## Description of the task
Every line of the listing that holds the word "them" should be returned.

## Data supplied
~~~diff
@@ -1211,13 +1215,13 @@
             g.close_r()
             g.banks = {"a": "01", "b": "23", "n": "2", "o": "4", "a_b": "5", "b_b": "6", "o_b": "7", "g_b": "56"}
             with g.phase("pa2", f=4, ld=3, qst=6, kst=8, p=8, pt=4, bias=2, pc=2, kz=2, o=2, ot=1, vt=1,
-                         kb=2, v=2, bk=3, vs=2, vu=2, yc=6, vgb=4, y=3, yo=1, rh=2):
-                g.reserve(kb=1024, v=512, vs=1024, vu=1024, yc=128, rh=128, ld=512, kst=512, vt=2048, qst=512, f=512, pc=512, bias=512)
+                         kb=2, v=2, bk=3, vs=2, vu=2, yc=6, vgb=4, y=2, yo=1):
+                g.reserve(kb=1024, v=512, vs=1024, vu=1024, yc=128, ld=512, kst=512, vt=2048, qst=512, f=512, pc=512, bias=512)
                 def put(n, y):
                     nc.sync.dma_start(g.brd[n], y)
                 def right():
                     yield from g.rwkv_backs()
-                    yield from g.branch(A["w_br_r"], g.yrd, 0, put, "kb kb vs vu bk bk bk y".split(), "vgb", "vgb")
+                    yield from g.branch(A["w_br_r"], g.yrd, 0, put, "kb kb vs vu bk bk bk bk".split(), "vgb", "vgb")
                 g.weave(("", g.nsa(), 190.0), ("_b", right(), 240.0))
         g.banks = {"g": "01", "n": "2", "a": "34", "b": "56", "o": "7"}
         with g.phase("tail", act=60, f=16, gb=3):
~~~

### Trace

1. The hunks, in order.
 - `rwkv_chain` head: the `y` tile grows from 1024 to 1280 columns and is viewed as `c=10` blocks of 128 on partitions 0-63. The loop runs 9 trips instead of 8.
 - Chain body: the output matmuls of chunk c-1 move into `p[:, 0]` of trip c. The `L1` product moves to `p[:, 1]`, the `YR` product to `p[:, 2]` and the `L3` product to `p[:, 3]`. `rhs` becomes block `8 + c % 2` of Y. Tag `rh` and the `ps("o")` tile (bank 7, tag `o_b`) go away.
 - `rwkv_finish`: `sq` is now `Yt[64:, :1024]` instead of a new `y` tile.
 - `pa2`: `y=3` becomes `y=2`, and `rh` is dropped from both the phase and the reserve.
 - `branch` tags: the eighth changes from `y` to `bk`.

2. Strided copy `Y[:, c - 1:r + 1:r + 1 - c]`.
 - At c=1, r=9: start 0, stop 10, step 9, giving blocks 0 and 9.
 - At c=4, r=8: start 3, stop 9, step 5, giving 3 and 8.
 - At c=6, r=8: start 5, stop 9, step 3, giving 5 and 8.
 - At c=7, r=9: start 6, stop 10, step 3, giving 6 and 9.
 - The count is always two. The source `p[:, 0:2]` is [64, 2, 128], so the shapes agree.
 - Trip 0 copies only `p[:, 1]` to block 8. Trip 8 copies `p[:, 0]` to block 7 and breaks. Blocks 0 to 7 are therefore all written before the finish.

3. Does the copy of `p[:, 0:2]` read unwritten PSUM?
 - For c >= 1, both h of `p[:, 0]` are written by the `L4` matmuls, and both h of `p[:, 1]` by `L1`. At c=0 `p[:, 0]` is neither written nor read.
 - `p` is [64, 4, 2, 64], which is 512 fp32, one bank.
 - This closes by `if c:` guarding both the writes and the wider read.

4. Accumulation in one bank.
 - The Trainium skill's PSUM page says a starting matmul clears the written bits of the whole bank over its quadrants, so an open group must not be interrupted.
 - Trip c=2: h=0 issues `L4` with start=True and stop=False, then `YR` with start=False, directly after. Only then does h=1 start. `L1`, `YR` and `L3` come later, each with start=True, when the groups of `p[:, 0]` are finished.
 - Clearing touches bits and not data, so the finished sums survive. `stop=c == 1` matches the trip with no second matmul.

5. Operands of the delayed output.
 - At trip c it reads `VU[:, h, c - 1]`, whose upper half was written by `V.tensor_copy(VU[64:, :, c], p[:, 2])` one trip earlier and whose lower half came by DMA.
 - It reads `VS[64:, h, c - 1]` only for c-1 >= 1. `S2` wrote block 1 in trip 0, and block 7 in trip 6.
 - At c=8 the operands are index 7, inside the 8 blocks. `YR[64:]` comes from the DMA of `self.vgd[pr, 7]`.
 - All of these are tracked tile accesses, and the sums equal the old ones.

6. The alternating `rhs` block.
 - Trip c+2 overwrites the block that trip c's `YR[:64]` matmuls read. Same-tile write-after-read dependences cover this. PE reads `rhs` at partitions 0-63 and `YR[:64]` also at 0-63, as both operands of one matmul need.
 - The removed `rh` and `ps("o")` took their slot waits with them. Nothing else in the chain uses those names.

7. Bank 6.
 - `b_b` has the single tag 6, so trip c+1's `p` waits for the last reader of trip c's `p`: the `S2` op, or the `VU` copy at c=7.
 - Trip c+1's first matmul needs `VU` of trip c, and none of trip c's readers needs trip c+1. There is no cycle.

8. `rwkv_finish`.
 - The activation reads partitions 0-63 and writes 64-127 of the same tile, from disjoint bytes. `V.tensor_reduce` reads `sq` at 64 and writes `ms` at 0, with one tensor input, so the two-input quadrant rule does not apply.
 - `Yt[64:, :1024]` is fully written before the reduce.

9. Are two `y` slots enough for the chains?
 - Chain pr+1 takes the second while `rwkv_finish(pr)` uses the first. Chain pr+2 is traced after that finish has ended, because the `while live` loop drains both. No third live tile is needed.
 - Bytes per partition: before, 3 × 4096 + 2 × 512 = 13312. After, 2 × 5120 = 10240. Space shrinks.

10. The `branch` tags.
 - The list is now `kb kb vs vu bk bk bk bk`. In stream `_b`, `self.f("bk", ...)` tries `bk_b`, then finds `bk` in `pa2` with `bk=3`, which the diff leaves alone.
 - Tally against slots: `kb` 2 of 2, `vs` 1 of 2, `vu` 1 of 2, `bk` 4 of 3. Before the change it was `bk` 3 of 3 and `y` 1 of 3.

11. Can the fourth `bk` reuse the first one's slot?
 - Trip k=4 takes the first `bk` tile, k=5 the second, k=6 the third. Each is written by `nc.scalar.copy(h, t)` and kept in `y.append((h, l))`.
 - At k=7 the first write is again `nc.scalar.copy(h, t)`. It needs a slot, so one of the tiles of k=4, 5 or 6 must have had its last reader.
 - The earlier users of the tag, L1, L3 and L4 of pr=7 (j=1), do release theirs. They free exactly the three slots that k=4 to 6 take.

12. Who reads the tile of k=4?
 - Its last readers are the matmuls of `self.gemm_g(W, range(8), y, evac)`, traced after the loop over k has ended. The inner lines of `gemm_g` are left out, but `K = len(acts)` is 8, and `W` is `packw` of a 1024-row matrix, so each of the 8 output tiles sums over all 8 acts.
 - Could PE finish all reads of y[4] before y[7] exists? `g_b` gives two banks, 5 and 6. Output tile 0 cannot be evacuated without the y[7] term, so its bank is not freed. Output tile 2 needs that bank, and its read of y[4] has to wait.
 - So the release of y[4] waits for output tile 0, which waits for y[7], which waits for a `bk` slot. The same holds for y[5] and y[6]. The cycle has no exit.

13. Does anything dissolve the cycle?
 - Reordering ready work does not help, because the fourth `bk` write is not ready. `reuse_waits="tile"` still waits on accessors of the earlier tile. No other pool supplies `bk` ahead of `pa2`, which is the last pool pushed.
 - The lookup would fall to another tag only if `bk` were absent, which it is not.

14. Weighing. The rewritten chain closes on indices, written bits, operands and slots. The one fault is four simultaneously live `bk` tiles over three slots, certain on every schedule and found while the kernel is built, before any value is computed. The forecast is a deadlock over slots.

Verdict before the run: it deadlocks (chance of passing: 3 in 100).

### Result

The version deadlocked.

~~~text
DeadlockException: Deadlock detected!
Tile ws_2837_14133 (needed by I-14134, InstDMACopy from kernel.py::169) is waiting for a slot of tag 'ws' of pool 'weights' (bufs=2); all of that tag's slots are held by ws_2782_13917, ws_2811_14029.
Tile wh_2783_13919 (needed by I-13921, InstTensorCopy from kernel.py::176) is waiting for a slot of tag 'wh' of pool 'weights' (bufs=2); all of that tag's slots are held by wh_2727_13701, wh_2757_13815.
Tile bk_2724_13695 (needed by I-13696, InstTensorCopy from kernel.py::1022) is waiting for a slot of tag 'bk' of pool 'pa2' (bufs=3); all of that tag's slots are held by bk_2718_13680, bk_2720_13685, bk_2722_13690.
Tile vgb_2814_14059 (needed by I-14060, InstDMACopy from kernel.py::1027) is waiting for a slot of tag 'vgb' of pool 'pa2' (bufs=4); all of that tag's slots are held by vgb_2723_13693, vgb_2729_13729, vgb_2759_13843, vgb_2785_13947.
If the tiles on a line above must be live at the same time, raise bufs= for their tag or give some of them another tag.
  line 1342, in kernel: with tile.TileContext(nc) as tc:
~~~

## The answer
 - The removed `rh` and `ps("o")` took their slot waits with them. Nothing else in the chain uses those names.
If the tiles on a line above must be live at the same time, raise bufs= for their tag or give some of them another tag.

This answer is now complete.